» What you should do:
For each line of the data below that holds "hidv", copy the line.

#### Provided material ####

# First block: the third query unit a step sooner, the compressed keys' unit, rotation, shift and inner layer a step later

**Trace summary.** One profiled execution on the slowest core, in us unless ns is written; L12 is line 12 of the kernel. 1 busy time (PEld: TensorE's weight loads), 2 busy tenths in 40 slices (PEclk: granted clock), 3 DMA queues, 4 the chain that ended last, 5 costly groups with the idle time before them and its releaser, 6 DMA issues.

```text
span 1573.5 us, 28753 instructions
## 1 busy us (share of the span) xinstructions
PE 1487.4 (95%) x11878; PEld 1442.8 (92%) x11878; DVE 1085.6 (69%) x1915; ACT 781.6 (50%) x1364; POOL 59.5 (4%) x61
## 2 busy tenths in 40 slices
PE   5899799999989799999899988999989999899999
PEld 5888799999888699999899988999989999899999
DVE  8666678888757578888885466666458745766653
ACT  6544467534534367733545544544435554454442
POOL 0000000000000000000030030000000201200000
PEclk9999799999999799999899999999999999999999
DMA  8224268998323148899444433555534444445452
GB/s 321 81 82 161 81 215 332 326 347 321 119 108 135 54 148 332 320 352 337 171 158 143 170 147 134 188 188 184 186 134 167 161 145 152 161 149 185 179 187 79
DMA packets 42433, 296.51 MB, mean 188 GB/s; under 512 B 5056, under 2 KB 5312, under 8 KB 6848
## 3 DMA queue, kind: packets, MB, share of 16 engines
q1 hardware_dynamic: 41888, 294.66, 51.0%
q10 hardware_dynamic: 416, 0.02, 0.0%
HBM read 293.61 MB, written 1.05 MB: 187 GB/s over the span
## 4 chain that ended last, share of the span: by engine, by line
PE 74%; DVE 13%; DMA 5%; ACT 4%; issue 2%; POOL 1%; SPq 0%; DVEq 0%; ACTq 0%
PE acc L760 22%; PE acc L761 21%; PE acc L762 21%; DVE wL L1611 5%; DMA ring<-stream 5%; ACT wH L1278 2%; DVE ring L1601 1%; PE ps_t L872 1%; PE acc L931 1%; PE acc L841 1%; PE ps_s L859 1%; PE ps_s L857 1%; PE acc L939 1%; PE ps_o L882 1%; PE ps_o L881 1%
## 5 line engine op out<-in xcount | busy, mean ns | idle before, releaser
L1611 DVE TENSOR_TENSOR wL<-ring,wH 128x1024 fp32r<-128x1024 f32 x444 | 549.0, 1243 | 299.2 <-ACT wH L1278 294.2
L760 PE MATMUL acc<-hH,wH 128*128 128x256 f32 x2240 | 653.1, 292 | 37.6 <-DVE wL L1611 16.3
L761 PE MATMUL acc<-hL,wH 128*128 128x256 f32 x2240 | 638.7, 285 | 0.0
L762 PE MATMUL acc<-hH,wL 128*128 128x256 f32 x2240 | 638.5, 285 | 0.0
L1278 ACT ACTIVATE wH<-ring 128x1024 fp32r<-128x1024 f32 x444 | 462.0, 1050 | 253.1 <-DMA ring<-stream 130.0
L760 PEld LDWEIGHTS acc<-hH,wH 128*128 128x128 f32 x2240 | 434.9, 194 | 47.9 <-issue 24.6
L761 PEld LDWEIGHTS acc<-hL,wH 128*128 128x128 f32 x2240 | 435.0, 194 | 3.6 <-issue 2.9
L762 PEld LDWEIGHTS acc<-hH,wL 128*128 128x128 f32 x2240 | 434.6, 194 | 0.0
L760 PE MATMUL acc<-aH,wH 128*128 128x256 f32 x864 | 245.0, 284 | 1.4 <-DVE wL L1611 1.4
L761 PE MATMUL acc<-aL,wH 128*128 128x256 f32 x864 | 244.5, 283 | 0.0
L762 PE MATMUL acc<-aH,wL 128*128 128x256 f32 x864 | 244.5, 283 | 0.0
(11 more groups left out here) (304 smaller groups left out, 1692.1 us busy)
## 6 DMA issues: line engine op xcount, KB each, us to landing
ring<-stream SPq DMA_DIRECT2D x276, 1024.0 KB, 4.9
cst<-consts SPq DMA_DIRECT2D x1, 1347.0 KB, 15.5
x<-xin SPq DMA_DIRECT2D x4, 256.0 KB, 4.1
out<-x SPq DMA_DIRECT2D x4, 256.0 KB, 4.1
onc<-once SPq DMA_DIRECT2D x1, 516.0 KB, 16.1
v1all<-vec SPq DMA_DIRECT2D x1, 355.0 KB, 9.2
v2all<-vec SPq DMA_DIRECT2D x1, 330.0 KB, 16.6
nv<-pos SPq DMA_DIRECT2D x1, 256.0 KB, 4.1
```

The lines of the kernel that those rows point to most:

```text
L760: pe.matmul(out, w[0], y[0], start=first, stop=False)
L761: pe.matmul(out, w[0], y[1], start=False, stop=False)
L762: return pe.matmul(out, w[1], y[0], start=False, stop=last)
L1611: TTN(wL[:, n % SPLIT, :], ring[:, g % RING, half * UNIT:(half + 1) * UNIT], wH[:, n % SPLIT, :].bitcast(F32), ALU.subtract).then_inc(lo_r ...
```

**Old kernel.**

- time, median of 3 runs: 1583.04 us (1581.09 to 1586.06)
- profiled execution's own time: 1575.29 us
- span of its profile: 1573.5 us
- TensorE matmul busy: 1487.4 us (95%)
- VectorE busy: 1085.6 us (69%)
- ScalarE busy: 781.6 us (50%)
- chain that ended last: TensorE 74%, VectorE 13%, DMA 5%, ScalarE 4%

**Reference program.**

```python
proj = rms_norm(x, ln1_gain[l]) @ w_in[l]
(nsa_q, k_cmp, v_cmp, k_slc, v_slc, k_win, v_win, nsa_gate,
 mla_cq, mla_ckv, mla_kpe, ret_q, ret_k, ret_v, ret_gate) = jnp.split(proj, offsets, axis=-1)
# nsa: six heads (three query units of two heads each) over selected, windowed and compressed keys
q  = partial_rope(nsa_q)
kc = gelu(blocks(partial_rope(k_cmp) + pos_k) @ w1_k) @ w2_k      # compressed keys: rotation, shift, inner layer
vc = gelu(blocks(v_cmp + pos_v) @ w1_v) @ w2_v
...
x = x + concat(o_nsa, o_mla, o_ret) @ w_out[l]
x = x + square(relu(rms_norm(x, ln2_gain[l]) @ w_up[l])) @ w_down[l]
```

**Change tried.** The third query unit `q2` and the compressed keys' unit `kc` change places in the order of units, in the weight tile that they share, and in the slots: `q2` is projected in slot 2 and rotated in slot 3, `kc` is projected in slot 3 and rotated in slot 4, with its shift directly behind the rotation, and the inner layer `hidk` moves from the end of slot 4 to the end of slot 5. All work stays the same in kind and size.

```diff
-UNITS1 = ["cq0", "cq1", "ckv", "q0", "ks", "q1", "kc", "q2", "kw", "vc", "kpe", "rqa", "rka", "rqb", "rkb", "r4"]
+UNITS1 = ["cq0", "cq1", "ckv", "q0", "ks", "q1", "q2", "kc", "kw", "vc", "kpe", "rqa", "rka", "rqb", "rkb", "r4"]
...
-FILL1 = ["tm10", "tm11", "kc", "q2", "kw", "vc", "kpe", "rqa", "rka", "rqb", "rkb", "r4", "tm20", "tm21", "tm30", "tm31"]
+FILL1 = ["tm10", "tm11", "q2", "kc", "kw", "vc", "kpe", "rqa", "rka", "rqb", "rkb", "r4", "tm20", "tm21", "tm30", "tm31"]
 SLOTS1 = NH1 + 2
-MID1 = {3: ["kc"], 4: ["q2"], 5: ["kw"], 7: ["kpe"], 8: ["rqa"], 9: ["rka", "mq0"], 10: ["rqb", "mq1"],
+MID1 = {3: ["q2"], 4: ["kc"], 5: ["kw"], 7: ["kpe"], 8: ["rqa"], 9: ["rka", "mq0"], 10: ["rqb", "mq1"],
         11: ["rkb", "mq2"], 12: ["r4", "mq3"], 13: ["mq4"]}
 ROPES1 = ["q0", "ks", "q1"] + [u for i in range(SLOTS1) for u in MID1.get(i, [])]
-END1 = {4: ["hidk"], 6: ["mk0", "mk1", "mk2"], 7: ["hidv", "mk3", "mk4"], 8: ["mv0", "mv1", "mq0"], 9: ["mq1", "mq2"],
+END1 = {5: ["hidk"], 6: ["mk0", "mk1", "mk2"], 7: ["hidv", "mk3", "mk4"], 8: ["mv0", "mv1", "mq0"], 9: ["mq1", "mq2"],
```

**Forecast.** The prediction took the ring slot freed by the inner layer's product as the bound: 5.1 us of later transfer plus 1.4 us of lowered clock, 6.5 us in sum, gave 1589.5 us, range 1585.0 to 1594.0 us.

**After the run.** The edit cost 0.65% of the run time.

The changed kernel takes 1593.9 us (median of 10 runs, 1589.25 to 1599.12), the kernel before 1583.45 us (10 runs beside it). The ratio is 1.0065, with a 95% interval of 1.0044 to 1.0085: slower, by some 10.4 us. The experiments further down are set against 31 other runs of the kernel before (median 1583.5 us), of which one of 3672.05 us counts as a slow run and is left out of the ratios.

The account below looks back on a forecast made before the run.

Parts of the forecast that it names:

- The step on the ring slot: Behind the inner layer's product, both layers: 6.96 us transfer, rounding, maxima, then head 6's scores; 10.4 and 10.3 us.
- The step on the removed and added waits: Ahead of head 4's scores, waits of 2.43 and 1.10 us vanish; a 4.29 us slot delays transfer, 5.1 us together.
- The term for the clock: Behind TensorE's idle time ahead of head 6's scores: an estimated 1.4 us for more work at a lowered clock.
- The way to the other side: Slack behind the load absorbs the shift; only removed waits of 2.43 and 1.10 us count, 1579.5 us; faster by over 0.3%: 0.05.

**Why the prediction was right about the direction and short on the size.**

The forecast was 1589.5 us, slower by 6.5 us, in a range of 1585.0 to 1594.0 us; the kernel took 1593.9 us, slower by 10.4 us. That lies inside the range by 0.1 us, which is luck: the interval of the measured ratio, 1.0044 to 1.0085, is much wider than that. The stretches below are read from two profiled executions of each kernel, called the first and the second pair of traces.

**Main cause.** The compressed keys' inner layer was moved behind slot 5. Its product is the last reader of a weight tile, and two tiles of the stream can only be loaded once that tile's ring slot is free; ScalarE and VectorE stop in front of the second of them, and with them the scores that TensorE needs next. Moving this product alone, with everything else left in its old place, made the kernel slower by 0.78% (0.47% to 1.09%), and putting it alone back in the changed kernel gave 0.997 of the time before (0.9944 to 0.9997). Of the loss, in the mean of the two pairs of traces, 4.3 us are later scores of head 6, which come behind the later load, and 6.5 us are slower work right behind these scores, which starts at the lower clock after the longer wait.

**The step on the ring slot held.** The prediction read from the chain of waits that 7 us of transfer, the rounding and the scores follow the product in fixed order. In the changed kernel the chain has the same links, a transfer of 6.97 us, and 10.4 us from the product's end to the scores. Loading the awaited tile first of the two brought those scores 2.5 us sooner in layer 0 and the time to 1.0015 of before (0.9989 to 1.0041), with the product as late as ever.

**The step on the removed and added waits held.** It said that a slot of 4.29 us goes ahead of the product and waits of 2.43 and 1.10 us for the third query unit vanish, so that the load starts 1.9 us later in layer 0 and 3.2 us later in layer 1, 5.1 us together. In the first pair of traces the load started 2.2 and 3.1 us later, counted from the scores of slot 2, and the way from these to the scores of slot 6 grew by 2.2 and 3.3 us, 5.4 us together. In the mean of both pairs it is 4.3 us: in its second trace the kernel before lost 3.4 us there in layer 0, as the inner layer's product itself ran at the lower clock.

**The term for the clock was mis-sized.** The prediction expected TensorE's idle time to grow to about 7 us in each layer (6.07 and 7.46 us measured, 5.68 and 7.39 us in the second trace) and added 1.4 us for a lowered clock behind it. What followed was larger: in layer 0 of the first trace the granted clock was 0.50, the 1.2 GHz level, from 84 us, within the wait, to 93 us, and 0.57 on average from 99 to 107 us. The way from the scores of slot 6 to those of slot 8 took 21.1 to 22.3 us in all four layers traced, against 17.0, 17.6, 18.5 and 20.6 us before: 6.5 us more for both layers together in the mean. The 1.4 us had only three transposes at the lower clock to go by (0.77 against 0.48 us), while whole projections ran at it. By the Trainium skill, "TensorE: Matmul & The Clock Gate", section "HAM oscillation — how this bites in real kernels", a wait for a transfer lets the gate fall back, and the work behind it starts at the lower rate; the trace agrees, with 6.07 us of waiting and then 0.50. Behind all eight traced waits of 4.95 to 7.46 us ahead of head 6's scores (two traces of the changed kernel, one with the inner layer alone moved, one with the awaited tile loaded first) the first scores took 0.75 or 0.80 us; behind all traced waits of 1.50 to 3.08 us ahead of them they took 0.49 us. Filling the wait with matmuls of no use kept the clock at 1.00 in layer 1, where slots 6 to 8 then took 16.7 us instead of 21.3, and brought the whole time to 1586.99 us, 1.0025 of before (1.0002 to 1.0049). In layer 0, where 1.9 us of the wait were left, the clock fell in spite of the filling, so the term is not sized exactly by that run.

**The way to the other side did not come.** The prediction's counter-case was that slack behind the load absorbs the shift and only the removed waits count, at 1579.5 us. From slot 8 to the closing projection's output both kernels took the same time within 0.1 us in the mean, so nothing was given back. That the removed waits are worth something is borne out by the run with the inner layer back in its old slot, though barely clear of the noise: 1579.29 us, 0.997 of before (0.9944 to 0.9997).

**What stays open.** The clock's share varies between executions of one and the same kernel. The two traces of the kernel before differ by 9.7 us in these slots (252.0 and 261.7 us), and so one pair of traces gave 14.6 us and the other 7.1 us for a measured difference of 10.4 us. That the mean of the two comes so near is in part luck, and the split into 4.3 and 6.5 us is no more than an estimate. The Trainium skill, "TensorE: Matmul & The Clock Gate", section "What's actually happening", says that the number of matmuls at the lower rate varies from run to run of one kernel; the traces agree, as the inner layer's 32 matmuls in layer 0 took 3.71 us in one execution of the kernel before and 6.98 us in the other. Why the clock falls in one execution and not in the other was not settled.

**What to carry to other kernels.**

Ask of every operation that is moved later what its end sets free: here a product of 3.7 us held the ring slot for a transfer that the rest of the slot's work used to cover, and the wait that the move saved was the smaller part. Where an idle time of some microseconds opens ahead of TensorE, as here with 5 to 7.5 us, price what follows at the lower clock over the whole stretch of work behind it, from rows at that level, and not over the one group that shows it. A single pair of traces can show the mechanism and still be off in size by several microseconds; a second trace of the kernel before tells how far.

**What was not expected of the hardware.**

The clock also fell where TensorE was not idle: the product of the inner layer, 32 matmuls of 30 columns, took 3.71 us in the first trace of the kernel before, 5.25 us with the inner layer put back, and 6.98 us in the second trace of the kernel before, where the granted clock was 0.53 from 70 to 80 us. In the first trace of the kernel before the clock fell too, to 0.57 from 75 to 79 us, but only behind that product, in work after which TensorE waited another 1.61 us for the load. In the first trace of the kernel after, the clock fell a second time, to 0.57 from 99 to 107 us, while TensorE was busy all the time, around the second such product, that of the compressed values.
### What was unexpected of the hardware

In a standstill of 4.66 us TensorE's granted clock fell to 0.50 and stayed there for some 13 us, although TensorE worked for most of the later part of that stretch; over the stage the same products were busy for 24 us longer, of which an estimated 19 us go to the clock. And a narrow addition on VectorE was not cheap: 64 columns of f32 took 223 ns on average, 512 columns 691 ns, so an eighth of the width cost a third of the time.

####

» Answer to this exercise:
-END1 = {4: ["hidk"], 6: ["mk0", "mk1", "mk2"], 7: ["hidv", "mk3", "mk4"], 8: ["mv0", "mv1", "mq0"], 9: ["mq1", "mq2"],
+END1 = {5: ["hidk"], 6: ["mk0", "mk1", "mk2"], 7: ["hidv", "mk3", "mk4"], 8: ["mv0", "mv1", "mq0"], 9: ["mq1", "mq2"],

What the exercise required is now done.